BEGIN Data for review

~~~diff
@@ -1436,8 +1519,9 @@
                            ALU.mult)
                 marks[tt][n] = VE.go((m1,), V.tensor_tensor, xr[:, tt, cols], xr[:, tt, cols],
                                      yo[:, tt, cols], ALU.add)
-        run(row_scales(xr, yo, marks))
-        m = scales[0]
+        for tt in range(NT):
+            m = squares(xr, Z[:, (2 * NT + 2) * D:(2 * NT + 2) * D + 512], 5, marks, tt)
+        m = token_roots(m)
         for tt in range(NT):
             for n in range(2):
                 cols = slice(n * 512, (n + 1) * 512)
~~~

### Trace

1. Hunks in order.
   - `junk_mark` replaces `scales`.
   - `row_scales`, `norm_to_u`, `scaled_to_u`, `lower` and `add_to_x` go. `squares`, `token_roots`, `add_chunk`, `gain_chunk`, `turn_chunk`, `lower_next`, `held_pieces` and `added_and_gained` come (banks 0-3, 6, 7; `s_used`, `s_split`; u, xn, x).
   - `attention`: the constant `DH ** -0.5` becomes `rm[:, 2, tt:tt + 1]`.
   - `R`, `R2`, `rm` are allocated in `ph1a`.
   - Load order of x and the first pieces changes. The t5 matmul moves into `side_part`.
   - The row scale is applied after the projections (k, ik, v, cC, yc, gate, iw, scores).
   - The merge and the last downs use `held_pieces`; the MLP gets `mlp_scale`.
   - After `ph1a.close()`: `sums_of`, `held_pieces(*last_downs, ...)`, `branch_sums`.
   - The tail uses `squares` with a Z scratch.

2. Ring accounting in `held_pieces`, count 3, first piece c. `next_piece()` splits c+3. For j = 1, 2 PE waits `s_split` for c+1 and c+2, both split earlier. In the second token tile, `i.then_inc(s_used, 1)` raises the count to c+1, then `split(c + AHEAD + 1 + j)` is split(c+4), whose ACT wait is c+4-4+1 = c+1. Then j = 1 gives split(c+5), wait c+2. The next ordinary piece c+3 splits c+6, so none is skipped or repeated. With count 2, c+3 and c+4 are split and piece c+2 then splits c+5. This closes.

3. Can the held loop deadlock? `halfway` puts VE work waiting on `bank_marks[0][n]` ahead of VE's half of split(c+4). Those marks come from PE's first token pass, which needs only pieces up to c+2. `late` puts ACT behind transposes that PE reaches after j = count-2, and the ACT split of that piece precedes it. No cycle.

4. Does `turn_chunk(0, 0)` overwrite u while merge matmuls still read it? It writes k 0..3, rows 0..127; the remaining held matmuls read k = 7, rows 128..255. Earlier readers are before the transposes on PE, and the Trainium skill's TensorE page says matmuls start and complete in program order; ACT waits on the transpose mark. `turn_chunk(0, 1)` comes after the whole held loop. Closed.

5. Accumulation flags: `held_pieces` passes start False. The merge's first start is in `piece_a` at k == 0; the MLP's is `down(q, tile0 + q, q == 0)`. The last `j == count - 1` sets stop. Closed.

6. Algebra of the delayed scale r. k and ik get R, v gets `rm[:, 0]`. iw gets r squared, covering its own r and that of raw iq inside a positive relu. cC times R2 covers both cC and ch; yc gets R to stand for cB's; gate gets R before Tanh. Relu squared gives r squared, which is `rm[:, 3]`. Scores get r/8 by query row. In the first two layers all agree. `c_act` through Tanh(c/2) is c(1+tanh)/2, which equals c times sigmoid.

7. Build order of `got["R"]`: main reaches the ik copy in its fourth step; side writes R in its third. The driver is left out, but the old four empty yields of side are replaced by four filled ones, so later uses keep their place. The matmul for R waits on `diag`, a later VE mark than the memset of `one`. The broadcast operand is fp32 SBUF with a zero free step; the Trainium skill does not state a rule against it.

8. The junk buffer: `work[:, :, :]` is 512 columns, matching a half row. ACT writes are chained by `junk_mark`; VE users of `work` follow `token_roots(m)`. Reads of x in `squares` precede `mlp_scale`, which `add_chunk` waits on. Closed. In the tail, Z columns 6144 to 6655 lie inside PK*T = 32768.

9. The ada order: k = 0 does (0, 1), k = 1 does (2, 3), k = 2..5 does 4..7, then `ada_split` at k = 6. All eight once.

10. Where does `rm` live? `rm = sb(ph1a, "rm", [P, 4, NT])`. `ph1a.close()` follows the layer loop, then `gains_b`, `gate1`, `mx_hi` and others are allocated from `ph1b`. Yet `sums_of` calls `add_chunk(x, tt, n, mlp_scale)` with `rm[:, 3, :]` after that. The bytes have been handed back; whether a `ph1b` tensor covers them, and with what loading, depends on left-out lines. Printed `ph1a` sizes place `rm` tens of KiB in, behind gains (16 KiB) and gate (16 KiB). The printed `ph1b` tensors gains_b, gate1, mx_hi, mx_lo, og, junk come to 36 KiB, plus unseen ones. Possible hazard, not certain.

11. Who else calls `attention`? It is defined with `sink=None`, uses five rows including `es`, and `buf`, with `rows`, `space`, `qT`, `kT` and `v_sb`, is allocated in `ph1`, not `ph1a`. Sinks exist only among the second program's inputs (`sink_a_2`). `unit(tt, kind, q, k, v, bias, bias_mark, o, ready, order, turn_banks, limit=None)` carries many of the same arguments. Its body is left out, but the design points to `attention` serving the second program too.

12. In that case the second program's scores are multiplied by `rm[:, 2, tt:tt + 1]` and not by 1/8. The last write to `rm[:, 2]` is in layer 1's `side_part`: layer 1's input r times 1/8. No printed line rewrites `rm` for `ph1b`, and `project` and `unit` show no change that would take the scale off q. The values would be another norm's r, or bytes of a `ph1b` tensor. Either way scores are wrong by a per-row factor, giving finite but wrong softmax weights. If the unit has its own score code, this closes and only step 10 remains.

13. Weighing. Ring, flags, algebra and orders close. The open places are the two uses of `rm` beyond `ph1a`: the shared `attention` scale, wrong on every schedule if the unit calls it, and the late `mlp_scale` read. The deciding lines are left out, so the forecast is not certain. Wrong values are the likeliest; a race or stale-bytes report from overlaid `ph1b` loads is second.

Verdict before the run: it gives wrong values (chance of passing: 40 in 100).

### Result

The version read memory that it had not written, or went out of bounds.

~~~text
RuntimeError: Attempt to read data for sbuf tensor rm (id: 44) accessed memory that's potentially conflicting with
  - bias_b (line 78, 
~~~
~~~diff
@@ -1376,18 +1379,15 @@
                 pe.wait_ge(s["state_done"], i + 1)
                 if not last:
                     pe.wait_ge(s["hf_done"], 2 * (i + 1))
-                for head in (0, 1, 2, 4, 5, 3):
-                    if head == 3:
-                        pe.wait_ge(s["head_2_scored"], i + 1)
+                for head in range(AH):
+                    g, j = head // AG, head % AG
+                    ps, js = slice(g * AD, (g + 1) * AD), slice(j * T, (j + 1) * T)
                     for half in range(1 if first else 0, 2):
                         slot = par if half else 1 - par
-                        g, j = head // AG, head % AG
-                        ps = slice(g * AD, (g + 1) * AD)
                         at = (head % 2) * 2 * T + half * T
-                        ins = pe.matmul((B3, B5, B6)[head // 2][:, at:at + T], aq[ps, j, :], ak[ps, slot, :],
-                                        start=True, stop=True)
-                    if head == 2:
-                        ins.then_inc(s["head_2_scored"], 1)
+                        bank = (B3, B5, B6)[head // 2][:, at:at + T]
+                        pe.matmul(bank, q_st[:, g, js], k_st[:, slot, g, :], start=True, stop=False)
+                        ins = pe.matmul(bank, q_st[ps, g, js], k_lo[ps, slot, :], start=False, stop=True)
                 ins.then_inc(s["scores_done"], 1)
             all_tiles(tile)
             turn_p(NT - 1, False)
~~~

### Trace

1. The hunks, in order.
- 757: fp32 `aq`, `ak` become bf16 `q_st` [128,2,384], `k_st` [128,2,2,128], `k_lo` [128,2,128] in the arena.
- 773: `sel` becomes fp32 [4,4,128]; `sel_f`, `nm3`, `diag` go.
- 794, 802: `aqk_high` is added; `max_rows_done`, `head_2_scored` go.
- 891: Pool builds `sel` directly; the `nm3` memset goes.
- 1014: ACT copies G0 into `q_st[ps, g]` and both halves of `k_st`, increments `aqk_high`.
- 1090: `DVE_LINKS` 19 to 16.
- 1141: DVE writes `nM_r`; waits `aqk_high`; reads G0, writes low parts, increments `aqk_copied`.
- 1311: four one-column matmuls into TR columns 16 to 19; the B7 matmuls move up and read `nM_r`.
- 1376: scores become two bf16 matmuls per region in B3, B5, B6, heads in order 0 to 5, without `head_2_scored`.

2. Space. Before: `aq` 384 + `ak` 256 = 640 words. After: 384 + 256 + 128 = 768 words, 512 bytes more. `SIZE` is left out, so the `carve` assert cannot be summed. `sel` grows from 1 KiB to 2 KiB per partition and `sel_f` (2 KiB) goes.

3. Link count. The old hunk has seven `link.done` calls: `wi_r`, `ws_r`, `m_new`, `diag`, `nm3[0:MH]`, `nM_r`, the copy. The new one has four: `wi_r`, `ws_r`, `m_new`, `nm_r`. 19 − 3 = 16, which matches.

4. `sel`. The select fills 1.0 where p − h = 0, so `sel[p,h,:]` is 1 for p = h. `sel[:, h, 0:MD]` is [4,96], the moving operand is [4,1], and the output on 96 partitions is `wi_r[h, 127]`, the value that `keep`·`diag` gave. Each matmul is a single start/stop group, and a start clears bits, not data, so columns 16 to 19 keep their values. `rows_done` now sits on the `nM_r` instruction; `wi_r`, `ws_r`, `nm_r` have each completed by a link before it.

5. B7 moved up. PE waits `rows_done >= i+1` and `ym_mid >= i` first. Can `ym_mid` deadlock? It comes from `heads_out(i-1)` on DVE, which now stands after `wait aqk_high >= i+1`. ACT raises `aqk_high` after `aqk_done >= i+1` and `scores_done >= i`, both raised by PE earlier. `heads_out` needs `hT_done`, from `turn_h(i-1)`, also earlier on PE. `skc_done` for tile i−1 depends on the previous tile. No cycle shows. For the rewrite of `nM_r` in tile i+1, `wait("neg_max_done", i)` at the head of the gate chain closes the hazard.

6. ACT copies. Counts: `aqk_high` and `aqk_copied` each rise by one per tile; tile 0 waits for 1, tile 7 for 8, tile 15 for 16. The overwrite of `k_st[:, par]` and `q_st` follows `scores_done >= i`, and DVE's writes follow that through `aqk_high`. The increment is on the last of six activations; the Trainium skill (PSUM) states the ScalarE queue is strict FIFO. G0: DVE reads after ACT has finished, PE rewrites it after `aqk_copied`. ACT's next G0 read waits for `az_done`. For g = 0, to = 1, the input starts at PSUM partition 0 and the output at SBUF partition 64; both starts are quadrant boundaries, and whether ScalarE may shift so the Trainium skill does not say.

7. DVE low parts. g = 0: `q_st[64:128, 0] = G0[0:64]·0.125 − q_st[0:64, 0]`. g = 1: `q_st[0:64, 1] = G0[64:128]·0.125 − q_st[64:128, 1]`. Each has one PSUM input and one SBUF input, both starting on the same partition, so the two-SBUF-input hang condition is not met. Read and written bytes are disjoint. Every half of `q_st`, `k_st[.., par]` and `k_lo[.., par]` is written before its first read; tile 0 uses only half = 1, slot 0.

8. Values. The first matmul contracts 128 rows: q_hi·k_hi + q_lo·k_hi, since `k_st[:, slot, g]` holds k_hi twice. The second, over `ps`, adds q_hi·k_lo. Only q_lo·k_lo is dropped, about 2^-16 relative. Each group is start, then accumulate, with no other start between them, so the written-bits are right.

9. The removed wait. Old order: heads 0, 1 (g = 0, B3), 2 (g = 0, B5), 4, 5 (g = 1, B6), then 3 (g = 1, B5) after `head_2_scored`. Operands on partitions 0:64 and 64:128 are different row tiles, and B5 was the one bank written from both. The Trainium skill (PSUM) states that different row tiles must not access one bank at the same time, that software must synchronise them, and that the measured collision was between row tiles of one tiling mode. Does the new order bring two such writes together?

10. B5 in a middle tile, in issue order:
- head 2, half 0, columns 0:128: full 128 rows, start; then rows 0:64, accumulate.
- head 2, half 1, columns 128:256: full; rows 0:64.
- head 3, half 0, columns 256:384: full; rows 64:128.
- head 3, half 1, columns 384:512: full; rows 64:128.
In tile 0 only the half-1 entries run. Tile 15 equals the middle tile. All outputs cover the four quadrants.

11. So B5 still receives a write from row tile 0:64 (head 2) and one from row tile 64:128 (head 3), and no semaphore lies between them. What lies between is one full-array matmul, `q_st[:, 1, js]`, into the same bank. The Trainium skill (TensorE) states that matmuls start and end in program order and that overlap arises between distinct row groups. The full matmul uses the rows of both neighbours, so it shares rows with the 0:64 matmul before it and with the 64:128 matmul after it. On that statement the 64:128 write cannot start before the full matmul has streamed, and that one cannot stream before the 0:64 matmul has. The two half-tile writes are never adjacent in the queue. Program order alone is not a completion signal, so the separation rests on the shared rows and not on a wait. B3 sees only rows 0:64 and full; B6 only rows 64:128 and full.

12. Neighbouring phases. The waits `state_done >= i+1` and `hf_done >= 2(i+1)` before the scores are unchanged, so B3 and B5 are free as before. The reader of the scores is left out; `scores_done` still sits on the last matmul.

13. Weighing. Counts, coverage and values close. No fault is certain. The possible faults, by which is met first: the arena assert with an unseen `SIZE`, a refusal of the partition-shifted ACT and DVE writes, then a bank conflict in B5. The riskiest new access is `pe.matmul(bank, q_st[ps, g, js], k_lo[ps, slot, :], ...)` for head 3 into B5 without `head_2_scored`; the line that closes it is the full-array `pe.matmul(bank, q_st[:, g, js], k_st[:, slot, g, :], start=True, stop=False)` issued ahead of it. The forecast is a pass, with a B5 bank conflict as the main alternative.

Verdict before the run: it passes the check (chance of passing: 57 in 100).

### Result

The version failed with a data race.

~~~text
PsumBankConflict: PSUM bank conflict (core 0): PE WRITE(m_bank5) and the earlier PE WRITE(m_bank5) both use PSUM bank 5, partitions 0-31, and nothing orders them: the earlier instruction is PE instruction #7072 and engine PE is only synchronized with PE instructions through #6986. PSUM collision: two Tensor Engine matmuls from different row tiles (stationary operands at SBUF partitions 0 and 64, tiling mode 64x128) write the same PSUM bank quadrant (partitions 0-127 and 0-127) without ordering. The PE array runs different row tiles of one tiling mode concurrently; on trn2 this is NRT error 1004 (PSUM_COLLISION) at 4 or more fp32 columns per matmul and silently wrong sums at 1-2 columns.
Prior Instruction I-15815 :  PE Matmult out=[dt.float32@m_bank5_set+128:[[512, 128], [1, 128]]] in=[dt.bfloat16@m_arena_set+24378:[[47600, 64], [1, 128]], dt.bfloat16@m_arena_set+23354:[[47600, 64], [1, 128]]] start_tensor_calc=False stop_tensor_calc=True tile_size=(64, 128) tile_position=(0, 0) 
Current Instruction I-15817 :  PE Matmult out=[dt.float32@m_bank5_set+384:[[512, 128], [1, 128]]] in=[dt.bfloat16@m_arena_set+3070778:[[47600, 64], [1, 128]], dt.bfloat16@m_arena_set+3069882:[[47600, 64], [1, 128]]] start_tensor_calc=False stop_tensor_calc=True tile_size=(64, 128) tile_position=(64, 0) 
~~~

END Data for review

• _Directions_
Starting at the first line of the data above, retype each line exactly until you reach the line containing "2. Ring accounting", and include that line too.

• _Completed task_
~~~diff
@@ -1436,8 +1519,9 @@
                            ALU.mult)
                 marks[tt][n] = VE.go((m1,), V.tensor_tensor, xr[:, tt, cols], xr[:, tt, cols],
                                      yo[:, tt, cols], ALU.add)
-        run(row_scales(xr, yo, marks))
-        m = scales[0]
+        for tt in range(NT):
+            m = squares(xr, Z[:, (2 * NT + 2) * D:(2 * NT + 2) * D + 512], 5, marks, tt)
+        m = token_roots(m)
         for tt in range(NT):
             for n in range(2):
                 cols = slice(n * 512, (n + 1) * 512)
~~~

### Trace

1. Hunks in order.
   - `junk_mark` replaces `scales`.
   - `row_scales`, `norm_to_u`, `scaled_to_u`, `lower` and `add_to_x` go. `squares`, `token_roots`, `add_chunk`, `gain_chunk`, `turn_chunk`, `lower_next`, `held_pieces` and `added_and_gained` come (banks 0-3, 6, 7; `s_used`, `s_split`; u, xn, x).
   - `attention`: the constant `DH ** -0.5` becomes `rm[:, 2, tt:tt + 1]`.
   - `R`, `R2`, `rm` are allocated in `ph1a`.
   - Load order of x and the first pieces changes. The t5 matmul moves into `side_part`.
   - The row scale is applied after the projections (k, ik, v, cC, yc, gate, iw, scores).
   - The merge and the last downs use `held_pieces`; the MLP gets `mlp_scale`.
   - After `ph1a.close()`: `sums_of`, `held_pieces(*last_downs, ...)`, `branch_sums`.
   - The tail uses `squares` with a Z scratch.

2. Ring accounting in `held_pieces`, count 3, first piece c. `next_piece()` splits c+3. For j = 1, 2 PE waits `s_split` for c+1 and c+2, both split earlier. In the second token tile, `i.then_inc(s_used, 1)` raises the count to c+1, then `split(c + AHEAD + 1 + j)` is split(c+4), whose ACT wait is c+4-4+1 = c+1. Then j = 1 gives split(c+5), wait c+2. The next ordinary piece c+3 splits c+6, so none is skipped or repeated. With count 2, c+3 and c+4 are split and piece c+2 then splits c+5. This closes.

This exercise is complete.